----- DATA EXTRACT
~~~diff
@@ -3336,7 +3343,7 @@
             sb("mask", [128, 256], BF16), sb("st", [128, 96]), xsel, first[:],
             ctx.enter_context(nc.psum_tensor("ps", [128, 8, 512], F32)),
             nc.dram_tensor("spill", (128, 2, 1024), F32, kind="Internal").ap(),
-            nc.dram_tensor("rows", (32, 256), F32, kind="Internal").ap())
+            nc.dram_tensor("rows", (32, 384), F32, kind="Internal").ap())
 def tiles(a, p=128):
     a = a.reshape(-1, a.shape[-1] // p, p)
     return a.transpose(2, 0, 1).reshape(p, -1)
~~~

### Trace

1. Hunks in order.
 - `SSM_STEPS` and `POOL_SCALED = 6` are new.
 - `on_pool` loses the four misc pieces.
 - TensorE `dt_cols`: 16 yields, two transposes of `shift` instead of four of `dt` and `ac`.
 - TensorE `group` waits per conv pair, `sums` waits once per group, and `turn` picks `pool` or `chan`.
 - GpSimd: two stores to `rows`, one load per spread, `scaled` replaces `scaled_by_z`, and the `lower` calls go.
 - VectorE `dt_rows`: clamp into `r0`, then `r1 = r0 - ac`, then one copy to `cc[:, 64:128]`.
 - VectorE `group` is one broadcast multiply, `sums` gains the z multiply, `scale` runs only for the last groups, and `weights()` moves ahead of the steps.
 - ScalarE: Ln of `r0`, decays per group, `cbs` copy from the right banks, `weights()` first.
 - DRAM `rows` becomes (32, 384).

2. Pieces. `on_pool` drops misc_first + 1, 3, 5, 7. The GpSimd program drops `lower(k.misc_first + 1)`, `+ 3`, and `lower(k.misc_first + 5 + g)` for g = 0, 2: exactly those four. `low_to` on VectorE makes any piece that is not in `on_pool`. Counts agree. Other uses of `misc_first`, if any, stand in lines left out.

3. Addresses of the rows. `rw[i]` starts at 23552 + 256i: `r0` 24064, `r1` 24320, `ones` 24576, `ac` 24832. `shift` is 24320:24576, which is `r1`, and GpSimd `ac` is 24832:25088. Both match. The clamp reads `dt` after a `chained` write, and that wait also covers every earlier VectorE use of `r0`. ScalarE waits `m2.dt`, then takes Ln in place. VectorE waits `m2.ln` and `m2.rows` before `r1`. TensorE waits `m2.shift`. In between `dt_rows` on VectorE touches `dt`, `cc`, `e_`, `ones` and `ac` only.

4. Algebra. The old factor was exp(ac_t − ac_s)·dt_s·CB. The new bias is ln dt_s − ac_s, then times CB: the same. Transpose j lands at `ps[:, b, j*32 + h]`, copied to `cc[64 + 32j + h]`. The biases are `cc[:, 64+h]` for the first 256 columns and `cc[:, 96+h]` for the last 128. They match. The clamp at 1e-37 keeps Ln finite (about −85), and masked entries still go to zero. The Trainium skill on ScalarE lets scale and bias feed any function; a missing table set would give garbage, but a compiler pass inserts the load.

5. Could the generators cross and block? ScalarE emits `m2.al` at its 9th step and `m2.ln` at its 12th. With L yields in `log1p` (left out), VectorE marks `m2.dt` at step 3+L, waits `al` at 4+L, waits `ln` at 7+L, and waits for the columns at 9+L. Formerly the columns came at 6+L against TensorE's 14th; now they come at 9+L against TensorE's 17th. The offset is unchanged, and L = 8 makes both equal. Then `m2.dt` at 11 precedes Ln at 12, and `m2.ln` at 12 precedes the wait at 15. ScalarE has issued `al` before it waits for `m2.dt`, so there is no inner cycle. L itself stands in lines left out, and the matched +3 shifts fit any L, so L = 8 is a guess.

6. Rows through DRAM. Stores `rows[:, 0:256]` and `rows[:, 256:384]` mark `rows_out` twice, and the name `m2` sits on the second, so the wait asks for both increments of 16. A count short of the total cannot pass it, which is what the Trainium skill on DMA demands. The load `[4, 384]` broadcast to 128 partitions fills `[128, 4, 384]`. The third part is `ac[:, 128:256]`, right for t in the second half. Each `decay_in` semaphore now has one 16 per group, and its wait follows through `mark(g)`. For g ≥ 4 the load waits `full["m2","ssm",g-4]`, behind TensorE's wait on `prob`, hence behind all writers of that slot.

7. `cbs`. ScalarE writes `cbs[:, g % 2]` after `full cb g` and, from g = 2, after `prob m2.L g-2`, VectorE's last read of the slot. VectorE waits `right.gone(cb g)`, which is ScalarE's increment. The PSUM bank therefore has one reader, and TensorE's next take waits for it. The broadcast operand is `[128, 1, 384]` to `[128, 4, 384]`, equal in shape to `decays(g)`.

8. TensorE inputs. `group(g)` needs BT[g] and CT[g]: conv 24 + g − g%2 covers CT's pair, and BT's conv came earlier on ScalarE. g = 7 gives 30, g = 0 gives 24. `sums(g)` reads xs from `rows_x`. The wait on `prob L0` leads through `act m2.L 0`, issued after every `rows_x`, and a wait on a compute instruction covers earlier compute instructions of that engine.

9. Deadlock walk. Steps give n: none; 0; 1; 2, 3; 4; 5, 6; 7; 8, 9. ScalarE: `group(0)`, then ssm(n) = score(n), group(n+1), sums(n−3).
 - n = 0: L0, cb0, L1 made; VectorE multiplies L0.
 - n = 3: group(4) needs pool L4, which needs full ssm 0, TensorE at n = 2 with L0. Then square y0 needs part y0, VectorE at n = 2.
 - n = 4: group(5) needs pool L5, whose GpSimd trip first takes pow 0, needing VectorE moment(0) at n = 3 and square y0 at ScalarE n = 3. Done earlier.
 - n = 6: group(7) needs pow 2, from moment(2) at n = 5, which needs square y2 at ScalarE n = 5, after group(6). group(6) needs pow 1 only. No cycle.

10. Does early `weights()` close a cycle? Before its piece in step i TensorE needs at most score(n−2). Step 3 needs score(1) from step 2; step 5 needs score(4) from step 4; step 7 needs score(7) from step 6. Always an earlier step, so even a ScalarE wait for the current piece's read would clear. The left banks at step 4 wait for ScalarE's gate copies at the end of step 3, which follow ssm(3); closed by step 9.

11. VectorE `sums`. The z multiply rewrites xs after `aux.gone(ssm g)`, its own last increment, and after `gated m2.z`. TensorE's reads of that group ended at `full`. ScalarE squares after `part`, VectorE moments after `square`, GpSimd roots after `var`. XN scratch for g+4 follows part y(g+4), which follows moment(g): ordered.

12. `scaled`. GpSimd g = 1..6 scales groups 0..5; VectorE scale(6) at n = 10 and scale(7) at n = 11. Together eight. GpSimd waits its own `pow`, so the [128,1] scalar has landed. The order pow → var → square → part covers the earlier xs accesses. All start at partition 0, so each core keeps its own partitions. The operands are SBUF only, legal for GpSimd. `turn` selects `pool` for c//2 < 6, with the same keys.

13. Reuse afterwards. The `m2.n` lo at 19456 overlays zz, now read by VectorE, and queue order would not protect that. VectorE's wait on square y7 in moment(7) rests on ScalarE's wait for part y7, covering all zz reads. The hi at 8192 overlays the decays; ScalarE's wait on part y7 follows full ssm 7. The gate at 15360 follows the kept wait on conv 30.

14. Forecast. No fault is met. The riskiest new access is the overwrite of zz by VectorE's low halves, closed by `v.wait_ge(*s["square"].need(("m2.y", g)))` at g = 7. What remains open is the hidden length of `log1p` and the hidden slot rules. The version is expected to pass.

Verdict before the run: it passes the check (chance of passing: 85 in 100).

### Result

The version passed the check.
----------
----- DATA EXTRACT
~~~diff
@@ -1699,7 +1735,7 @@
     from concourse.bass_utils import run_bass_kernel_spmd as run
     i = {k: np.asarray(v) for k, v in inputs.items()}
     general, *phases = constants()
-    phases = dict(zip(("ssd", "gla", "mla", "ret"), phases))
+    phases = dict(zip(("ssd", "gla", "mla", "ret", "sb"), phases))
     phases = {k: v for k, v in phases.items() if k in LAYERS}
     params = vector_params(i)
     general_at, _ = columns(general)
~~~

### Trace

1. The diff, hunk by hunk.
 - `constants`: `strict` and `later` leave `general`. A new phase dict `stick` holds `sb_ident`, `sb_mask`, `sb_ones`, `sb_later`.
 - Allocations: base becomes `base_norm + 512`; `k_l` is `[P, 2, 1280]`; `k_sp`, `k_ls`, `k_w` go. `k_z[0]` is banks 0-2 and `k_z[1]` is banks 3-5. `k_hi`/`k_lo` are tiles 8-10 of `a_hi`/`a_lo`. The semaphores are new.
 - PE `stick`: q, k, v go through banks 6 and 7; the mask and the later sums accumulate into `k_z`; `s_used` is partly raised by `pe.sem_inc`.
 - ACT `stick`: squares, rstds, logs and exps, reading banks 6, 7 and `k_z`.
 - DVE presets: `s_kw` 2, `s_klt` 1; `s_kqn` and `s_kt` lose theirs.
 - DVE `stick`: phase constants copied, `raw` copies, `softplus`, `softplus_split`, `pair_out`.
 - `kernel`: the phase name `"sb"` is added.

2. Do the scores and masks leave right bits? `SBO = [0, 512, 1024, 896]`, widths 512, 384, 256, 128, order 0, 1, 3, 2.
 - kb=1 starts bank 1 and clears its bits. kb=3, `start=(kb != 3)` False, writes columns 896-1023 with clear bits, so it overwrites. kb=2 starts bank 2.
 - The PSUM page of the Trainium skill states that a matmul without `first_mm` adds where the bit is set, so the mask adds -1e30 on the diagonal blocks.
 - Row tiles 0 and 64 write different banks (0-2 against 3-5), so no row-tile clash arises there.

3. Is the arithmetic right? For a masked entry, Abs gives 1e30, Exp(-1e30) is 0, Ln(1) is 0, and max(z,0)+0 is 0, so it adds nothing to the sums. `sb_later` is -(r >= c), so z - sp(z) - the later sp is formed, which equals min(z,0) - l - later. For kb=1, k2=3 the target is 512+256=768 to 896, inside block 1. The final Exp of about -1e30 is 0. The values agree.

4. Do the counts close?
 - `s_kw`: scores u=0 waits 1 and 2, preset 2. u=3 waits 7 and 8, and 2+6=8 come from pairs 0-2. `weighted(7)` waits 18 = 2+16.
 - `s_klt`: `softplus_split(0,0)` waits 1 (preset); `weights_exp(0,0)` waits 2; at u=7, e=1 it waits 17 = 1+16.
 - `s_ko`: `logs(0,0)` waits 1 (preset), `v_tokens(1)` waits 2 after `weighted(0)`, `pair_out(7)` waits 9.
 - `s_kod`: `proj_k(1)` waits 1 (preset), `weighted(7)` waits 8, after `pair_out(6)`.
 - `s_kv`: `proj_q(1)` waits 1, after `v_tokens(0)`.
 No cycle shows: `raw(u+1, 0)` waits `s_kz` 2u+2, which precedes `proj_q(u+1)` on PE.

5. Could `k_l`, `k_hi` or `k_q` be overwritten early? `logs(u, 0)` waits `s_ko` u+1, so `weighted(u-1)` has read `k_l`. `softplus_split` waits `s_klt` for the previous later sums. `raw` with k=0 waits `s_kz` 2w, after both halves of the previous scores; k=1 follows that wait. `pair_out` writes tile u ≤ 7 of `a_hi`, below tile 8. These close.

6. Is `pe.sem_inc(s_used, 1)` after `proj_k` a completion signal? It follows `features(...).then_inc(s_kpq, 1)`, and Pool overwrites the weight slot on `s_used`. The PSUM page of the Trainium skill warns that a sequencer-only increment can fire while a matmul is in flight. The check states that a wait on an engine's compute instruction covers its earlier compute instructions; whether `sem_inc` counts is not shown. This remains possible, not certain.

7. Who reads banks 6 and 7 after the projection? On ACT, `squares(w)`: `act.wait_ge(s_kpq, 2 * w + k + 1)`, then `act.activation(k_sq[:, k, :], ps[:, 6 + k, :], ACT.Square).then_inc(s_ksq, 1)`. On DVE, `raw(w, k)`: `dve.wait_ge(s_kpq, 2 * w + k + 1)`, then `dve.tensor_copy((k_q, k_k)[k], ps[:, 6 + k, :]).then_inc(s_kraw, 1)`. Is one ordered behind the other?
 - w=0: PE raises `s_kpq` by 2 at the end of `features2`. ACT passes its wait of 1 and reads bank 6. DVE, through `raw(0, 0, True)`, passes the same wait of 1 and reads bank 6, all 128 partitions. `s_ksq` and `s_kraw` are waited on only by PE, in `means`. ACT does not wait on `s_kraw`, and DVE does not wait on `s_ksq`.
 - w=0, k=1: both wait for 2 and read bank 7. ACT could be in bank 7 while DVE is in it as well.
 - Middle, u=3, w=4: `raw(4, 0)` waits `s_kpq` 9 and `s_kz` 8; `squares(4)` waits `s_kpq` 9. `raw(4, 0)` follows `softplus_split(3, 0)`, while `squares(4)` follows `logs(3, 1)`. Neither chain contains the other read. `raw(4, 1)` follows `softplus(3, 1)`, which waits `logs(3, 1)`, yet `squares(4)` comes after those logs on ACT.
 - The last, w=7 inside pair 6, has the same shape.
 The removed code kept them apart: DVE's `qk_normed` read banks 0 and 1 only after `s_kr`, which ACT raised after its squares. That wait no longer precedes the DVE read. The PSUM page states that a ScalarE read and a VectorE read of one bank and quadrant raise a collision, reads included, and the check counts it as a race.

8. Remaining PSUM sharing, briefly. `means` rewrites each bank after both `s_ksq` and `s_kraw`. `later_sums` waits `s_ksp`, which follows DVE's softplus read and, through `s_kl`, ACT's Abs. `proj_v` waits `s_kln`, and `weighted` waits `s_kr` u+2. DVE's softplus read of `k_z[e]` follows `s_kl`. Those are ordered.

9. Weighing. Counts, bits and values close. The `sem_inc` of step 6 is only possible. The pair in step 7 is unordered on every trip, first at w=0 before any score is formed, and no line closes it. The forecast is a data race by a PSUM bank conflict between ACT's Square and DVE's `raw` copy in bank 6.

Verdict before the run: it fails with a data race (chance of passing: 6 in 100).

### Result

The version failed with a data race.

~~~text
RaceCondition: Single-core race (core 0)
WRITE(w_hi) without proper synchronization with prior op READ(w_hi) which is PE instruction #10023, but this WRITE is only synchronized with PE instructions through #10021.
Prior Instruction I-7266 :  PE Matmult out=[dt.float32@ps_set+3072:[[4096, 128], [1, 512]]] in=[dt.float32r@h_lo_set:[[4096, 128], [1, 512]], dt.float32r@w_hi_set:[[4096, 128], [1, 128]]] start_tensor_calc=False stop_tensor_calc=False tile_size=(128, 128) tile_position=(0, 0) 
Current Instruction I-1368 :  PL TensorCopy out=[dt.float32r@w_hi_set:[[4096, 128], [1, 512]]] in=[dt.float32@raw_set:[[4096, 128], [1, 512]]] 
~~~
----------
◆ **EXERCISE**: When a line of the records includes "multiply", that line belongs in the answer.

◆ **OUTPUT OF THE TASK**:
 - VectorE `group` is one broadcast multiply, `sums` gains the z multiply, `scale` runs only for the last groups, and `weights()` moves ahead of the steps.
11. VectorE `sums`. The z multiply rewrites xs after `aux.gone(ssm g)`, its own last increment, and after `gated m2.z`. TensorE's reads of that group ended at `full`. ScalarE squares after `part`, VectorE moments after `square`, GpSimd roots after `var`. XN scratch for g+4 follows part y(g+4), which follows moment(g): ordered.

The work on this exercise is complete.